> **DATA EXTRACT**:
——————

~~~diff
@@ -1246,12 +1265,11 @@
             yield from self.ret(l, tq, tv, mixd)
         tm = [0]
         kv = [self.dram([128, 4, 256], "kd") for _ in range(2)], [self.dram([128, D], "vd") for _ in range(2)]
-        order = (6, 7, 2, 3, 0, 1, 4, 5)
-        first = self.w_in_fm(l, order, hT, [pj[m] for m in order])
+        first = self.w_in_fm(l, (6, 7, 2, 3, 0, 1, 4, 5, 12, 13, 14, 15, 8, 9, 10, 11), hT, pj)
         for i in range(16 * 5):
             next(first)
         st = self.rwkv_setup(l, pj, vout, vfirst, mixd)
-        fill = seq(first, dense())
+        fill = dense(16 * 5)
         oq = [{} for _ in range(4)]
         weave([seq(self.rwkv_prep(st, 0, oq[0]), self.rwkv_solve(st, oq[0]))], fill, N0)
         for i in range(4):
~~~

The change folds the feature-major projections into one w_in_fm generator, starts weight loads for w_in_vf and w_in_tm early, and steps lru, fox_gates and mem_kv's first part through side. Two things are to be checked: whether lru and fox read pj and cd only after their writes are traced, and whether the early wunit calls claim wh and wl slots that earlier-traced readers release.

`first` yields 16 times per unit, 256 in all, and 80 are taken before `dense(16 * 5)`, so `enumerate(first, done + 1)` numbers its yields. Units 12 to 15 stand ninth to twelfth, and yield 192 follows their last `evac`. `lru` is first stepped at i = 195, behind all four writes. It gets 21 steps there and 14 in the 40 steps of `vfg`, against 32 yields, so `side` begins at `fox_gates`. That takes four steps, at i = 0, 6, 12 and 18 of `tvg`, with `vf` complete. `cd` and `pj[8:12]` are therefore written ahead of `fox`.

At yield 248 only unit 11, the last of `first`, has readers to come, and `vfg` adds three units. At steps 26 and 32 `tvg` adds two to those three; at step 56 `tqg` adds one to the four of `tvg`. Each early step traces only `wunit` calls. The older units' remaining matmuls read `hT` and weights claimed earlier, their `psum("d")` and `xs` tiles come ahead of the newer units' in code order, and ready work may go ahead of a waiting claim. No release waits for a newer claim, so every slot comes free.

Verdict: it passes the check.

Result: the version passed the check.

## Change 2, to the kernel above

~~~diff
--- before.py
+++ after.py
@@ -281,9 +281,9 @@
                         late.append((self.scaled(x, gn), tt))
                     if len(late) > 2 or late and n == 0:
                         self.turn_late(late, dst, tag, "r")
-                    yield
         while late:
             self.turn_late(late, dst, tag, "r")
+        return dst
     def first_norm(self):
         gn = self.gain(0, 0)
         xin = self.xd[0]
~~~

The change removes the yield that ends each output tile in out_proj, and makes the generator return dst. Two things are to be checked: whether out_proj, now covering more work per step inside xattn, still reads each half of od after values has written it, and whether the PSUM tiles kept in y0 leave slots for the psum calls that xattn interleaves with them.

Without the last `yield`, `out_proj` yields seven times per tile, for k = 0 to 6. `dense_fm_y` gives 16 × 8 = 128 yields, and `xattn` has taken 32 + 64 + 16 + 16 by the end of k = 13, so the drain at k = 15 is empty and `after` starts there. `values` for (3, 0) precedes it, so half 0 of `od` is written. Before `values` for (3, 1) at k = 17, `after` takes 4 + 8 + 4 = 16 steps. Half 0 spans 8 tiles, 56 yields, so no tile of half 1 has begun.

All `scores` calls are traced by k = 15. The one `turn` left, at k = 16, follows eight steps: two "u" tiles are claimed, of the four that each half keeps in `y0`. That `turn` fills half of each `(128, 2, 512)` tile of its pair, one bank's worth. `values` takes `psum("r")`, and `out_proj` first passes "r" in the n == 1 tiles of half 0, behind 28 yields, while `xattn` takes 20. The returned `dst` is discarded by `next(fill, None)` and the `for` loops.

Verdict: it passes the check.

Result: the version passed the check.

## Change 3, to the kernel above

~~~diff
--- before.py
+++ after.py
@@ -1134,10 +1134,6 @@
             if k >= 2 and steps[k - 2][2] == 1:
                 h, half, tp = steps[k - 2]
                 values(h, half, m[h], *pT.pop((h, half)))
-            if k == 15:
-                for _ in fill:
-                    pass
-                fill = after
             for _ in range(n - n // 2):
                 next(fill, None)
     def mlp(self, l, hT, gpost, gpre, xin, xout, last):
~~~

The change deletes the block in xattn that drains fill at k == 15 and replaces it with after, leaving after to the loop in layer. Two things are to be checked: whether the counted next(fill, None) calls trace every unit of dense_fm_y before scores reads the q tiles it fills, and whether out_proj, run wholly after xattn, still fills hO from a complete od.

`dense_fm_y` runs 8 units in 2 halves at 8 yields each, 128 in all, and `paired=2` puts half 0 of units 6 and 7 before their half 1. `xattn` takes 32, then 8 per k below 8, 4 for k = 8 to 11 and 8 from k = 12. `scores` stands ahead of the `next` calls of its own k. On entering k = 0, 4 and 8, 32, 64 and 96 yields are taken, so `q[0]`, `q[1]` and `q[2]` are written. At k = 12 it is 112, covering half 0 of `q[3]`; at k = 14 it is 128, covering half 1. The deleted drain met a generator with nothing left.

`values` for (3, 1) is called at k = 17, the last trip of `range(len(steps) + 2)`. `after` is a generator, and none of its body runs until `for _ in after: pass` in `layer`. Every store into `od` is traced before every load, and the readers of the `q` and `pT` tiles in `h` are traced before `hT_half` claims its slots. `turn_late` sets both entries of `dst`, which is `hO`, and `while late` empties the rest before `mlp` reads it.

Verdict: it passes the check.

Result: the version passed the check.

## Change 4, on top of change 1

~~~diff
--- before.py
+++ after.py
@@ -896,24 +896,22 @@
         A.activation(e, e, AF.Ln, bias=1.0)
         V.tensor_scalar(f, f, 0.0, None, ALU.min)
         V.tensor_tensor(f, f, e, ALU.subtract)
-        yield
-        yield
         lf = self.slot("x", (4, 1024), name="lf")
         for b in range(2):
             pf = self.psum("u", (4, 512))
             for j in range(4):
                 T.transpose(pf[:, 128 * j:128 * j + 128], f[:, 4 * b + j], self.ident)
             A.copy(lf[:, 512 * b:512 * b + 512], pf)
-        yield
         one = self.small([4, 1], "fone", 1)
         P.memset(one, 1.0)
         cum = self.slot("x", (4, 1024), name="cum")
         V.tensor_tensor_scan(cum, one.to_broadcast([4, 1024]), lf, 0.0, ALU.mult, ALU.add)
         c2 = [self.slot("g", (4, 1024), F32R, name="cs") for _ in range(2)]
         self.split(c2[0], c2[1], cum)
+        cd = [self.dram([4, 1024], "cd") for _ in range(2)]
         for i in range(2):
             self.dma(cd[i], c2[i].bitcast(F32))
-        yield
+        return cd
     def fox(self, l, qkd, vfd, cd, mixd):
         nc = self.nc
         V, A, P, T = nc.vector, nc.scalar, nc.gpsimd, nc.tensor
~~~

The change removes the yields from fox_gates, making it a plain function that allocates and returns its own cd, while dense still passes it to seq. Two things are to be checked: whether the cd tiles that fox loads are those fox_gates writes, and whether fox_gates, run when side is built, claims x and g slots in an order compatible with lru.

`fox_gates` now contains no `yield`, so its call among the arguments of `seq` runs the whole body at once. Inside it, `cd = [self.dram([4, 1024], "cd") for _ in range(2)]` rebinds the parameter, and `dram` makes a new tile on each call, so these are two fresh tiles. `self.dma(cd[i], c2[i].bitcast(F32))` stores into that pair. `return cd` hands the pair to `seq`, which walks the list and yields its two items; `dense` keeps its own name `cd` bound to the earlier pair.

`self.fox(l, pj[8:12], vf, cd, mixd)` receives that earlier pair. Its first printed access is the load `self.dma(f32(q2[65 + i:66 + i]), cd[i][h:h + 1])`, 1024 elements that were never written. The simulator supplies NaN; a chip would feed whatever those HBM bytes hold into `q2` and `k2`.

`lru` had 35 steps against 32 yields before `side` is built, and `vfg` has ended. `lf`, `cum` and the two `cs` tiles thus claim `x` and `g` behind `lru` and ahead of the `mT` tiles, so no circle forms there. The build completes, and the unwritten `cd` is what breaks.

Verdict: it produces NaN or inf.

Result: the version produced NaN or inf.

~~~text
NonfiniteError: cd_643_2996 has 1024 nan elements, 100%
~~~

——————

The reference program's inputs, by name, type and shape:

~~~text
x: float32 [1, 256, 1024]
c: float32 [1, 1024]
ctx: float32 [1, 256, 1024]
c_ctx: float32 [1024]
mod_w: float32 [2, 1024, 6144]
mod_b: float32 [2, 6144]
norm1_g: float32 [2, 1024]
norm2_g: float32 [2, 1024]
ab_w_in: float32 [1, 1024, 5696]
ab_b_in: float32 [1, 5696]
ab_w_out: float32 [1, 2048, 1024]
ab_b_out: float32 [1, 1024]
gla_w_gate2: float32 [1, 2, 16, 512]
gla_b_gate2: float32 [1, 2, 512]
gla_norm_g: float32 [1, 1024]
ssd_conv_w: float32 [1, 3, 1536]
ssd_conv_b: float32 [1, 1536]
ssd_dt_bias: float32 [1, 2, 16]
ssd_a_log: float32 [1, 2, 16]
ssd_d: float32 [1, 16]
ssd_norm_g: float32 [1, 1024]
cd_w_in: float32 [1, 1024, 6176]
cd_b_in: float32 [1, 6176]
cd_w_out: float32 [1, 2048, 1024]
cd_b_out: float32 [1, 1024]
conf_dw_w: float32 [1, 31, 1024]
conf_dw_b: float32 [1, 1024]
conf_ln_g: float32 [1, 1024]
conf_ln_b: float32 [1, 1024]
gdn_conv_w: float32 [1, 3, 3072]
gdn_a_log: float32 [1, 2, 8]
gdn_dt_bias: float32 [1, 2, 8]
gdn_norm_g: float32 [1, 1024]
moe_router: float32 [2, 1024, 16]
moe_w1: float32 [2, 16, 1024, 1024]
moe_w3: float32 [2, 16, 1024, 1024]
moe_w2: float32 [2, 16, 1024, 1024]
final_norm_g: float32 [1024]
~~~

——————

> **WHAT THIS TASK INVOLVES**: Your answer should reproduce each line of the listing that holds the word "wunit".

> **REPLY TO THE EXERCISE**:
The change folds the feature-major projections into one w_in_fm generator, starts weight loads for w_in_vf and w_in_tm early, and steps lru, fox_gates and mem_kv's first part through side. Two things are to be checked: whether lru and fox read pj and cd only after their writes are traced, and whether the early wunit calls claim wh and wl slots that earlier-traced readers release.
At yield 248 only unit 11, the last of `first`, has readers to come, and `vfg` adds three units. At steps 26 and 32 `tvg` adds two to those three; at step 56 `tqg` adds one to the four of `tvg`. Each early step traces only `wunit` calls. The older units' remaining matmuls read `hT` and weights claimed earlier, their `psum("d")` and `xs` tiles come ahead of the newer units' in code order, and ready work may go ahead of a waiting claim. No release waits for a newer claim, so every slot comes free.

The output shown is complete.